BEGIN The data

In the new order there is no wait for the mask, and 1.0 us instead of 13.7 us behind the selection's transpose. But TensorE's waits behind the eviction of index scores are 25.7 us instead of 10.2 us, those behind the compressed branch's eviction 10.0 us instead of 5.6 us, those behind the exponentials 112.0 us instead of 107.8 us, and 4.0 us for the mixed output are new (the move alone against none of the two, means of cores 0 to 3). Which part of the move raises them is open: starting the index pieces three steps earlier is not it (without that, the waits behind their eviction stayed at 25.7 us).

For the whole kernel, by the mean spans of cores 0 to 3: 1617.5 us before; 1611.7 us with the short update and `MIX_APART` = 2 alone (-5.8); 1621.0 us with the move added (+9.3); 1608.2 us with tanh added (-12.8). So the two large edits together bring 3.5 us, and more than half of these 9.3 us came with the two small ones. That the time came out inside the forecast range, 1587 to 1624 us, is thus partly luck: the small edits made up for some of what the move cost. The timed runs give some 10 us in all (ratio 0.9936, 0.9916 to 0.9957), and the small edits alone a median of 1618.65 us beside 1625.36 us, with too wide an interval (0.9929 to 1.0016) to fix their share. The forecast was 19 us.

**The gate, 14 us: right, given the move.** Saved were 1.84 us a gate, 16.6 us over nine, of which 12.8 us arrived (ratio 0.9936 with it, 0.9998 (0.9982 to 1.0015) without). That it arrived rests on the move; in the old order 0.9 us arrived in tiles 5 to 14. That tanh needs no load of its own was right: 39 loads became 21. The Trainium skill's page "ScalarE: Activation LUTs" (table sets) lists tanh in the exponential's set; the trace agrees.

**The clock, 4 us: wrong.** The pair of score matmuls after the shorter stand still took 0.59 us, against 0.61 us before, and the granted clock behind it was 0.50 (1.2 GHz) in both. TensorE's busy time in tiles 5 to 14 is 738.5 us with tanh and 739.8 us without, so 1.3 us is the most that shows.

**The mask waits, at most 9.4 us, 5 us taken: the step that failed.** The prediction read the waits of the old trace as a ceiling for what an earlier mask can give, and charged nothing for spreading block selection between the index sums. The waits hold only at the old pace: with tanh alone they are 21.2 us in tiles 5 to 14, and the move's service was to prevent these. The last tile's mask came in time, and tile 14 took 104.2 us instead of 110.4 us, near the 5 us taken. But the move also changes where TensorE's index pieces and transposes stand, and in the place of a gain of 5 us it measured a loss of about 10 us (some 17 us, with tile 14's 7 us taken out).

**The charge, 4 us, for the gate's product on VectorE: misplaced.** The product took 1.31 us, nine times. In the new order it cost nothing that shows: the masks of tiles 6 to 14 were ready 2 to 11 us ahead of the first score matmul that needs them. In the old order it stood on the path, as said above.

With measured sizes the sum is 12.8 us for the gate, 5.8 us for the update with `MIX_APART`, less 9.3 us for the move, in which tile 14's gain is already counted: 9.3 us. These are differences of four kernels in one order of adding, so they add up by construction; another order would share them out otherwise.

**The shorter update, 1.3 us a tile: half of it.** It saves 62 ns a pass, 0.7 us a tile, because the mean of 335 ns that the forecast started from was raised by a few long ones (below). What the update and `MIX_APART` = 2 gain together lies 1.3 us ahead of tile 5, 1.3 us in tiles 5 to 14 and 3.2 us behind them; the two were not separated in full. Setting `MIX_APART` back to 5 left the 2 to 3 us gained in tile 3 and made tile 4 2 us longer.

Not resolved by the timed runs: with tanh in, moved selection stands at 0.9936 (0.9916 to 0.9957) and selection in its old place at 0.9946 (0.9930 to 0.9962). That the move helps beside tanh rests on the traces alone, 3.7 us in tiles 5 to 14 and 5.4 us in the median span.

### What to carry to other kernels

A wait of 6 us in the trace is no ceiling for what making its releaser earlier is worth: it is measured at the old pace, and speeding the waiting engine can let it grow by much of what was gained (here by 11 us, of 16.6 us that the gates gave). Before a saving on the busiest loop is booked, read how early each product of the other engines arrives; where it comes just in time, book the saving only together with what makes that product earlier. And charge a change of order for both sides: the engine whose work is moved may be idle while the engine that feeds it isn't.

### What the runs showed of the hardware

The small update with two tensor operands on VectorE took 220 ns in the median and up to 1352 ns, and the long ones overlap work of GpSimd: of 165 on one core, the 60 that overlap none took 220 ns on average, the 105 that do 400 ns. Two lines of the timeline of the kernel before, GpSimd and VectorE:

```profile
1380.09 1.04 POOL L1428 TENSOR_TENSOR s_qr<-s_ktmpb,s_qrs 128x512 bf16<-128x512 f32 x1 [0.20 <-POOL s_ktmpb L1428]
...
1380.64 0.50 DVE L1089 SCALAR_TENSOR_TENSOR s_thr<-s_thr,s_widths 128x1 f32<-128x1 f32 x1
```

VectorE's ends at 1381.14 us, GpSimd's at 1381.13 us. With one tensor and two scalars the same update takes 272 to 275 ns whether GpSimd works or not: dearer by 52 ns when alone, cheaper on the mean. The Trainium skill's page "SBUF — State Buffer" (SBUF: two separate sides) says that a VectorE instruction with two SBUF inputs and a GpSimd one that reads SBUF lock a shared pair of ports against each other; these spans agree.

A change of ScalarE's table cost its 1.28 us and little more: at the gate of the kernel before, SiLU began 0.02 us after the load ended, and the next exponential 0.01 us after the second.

END The data
BEGIN The data

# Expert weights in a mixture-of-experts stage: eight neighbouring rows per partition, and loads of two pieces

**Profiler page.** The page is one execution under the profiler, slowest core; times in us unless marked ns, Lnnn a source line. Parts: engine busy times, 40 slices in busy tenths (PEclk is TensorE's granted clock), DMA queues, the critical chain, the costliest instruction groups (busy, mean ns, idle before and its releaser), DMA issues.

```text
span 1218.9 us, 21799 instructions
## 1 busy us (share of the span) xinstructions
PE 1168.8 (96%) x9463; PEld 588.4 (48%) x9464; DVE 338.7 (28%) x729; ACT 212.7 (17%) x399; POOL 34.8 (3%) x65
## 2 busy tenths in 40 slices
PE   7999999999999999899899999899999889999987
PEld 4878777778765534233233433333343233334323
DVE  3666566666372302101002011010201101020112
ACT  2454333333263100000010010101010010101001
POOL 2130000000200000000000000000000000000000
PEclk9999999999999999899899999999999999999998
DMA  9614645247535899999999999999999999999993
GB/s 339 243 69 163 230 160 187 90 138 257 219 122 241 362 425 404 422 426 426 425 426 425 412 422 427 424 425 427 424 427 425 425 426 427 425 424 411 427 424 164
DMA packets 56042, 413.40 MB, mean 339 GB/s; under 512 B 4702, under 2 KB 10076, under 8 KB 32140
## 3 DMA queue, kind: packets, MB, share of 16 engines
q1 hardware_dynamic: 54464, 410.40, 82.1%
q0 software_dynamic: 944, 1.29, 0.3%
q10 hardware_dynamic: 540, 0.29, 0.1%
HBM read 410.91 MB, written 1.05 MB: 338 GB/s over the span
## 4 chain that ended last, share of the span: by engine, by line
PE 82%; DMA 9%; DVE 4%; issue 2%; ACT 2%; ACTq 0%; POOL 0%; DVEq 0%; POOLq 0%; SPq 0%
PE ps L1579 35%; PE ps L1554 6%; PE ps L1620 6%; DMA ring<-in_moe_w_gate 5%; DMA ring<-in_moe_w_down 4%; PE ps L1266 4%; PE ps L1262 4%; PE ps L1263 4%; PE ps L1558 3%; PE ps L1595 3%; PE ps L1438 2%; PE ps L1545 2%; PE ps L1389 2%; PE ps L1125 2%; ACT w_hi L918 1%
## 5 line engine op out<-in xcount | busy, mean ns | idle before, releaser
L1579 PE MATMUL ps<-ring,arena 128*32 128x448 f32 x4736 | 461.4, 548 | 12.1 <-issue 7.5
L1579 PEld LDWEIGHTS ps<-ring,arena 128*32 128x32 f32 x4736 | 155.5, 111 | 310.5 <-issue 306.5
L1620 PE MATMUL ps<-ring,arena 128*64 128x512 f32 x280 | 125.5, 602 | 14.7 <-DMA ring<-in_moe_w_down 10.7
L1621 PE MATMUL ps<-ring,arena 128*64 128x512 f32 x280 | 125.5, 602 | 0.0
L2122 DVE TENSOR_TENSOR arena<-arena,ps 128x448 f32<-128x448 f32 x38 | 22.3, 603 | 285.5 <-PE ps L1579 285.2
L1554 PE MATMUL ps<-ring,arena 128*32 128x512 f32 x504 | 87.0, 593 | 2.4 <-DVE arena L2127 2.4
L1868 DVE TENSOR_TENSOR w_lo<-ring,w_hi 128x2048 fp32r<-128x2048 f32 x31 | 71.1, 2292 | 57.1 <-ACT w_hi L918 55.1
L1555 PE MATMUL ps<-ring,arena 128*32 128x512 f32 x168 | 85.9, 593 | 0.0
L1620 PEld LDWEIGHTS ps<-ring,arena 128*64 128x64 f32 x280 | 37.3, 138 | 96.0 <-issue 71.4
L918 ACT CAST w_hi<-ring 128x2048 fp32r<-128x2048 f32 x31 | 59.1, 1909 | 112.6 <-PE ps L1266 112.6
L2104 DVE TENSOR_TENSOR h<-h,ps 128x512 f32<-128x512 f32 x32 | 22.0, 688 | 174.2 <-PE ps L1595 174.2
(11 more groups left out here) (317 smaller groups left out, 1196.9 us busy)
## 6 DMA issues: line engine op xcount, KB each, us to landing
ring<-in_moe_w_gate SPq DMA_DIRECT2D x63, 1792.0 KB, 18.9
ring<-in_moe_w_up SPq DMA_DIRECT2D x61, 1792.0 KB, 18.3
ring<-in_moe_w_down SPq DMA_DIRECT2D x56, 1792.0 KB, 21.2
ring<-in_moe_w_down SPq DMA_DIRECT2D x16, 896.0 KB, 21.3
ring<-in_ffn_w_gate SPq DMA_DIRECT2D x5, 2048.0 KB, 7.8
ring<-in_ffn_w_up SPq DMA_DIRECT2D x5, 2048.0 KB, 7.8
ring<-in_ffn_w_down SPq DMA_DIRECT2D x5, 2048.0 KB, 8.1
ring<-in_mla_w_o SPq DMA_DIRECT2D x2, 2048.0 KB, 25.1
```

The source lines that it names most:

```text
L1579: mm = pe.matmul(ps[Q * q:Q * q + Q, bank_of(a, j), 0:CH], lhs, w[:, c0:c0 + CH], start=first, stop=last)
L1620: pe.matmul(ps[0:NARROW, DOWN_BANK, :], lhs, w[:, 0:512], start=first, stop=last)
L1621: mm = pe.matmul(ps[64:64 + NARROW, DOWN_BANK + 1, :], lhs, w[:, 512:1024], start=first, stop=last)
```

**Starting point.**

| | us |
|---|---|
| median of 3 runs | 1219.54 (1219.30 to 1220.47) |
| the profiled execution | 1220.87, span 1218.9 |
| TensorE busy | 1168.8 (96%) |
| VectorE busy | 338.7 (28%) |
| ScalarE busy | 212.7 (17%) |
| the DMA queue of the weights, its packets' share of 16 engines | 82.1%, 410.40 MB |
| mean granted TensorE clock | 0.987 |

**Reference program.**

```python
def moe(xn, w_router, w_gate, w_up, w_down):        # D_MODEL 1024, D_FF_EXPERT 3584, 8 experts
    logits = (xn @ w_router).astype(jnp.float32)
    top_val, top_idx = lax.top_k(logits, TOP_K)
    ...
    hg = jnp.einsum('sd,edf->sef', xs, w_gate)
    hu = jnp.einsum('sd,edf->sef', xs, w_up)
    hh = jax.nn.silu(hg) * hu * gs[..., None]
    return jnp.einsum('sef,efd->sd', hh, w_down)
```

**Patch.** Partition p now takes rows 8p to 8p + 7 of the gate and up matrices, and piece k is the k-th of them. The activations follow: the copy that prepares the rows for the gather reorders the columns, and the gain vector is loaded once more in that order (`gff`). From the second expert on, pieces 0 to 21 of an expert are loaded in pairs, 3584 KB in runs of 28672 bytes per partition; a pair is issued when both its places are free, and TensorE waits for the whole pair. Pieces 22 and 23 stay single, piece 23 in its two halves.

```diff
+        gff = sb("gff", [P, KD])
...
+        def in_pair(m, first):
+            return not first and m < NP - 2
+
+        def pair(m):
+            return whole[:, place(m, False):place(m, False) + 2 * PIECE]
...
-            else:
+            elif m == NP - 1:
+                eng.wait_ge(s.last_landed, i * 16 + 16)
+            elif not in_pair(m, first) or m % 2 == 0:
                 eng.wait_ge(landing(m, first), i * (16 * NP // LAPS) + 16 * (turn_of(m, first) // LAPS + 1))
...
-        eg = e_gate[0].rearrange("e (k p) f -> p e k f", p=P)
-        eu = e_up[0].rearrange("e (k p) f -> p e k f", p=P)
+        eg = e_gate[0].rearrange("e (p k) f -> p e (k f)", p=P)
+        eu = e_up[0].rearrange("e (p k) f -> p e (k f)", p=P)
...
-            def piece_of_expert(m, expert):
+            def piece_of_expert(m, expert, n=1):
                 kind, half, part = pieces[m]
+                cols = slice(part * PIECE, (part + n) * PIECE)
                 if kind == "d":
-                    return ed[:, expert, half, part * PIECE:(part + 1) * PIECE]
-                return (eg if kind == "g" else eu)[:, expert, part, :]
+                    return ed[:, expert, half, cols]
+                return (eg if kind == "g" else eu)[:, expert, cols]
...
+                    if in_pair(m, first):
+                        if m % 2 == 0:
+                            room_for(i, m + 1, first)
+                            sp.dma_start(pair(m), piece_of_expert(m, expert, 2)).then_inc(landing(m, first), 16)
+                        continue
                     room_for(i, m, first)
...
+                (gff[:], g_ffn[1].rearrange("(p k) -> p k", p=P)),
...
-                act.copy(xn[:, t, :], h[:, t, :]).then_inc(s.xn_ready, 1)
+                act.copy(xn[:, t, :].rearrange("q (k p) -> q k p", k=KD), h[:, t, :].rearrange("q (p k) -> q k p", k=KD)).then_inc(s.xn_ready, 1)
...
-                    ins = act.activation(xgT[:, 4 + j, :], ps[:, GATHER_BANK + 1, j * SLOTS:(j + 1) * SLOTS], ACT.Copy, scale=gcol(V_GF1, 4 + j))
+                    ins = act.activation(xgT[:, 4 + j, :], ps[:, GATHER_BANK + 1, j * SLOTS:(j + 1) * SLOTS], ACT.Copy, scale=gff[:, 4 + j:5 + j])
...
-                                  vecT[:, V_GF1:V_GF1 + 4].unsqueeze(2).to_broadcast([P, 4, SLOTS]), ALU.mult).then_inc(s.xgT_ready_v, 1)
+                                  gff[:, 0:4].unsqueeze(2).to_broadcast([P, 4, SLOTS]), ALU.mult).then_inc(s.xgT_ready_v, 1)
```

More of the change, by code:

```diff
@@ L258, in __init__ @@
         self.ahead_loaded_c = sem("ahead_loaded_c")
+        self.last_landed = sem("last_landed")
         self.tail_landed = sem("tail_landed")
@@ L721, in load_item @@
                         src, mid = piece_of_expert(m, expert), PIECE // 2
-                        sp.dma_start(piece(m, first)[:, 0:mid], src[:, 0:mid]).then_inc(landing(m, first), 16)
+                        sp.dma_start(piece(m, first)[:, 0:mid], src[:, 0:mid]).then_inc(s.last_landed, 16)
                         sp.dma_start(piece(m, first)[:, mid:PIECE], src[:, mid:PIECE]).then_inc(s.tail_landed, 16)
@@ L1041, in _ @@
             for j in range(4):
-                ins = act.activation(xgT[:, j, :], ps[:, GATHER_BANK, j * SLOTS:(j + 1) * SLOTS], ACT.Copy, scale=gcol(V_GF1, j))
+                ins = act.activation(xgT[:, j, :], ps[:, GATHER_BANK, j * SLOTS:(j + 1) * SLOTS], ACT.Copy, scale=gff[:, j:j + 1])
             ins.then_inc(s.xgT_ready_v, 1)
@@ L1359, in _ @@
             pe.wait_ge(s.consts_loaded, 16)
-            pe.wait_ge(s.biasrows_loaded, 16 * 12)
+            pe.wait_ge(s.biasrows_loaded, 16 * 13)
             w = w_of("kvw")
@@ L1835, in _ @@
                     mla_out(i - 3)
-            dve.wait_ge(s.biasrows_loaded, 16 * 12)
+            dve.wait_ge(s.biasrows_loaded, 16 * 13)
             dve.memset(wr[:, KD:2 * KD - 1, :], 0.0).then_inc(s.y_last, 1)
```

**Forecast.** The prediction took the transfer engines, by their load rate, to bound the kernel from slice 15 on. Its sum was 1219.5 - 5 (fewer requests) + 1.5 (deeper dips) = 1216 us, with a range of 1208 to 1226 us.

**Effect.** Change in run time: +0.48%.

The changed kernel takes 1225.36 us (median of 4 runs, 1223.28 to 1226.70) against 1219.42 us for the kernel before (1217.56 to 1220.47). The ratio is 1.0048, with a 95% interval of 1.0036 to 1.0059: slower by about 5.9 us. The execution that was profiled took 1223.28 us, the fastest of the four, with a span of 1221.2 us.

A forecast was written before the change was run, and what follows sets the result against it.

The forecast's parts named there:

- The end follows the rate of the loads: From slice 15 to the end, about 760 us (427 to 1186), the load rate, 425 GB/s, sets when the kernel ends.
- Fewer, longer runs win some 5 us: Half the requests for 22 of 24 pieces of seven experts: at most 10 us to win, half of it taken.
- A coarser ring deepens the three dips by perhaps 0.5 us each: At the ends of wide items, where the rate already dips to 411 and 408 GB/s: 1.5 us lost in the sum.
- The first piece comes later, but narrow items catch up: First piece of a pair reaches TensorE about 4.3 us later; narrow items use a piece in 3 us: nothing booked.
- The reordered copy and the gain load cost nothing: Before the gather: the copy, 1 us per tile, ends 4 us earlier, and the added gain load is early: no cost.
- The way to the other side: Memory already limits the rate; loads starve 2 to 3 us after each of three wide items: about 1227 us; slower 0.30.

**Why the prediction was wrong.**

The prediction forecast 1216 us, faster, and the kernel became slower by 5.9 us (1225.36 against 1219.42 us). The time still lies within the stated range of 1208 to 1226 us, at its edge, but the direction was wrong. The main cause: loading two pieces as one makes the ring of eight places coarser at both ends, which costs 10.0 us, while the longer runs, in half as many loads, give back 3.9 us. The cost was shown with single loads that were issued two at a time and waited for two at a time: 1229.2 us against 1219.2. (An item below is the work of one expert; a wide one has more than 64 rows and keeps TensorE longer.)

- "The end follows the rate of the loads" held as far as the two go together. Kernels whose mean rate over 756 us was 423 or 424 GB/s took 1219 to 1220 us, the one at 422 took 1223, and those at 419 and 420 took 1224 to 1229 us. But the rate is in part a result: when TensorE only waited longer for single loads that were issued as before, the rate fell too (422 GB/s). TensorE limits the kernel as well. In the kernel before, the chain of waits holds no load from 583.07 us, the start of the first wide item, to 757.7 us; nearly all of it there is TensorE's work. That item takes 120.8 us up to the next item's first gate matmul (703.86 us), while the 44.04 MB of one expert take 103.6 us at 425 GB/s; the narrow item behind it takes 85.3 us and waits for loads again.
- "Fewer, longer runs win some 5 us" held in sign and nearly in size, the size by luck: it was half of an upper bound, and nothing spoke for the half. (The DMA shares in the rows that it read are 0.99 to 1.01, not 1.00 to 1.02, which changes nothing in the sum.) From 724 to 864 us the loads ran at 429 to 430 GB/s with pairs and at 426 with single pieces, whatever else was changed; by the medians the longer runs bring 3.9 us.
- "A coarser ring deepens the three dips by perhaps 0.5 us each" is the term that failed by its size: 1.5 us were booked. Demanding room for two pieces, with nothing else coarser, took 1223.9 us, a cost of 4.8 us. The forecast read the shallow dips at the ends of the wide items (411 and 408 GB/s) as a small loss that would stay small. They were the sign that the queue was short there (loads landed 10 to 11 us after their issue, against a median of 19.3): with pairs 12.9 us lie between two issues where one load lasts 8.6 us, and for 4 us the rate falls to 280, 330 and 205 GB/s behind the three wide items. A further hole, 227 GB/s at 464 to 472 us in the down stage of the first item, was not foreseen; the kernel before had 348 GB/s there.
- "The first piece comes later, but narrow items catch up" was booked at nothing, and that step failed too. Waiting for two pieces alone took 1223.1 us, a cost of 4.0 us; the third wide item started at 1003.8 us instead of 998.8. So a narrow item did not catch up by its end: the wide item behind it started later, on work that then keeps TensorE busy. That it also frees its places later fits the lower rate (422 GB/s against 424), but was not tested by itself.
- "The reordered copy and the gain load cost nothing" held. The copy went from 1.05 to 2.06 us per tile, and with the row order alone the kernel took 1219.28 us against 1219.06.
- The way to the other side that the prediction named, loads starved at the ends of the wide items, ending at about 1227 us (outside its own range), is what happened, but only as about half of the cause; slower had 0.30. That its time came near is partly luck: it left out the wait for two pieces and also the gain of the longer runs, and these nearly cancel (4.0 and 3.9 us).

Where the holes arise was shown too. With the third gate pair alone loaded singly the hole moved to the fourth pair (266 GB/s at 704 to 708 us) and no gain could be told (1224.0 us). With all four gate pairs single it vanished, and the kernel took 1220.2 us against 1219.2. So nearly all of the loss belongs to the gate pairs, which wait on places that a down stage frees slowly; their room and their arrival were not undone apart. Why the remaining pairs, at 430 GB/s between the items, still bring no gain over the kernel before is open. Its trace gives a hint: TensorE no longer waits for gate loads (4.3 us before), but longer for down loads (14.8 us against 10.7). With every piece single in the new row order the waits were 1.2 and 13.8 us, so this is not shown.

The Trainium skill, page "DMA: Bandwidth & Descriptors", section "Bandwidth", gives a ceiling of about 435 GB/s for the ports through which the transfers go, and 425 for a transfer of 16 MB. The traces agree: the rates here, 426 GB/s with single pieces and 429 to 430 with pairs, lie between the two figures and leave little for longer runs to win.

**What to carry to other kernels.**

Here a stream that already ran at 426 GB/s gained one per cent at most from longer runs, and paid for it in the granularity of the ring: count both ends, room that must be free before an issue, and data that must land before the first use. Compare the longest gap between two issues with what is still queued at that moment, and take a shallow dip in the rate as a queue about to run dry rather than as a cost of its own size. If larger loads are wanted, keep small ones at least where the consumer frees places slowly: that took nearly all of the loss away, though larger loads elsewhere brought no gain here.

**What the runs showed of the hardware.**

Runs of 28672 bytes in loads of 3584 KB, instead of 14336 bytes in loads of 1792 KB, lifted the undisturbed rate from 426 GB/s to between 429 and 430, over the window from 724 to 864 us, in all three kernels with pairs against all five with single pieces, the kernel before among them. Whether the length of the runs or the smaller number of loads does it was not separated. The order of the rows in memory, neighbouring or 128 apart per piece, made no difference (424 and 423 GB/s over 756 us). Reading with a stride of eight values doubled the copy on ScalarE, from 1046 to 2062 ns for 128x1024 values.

END The data
BEGIN The data

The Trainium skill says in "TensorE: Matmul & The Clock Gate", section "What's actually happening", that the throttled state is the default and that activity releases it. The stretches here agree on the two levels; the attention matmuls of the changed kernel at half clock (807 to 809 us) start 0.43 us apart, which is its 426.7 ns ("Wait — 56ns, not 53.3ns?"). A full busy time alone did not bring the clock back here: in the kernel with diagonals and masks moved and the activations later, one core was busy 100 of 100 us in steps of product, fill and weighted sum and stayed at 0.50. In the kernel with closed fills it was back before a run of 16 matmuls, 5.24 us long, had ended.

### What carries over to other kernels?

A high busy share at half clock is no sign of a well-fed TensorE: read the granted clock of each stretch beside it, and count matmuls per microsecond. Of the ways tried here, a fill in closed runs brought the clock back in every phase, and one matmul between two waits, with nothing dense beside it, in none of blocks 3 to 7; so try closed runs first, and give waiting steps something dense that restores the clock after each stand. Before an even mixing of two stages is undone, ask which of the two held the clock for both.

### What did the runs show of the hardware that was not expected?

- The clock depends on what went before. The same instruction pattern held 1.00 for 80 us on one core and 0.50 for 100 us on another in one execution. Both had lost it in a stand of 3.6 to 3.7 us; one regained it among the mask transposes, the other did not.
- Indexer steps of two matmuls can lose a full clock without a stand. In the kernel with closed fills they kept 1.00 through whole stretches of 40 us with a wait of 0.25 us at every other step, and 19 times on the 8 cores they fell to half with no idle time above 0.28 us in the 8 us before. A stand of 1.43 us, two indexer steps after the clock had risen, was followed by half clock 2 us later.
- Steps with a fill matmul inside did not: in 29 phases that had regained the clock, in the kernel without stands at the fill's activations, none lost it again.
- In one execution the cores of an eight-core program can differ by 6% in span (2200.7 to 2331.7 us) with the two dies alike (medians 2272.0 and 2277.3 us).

END The data

Report every line of the records that contains the word "carry".

- **Solved exercise**
### What to carry to other kernels
**What to carry to other kernels.**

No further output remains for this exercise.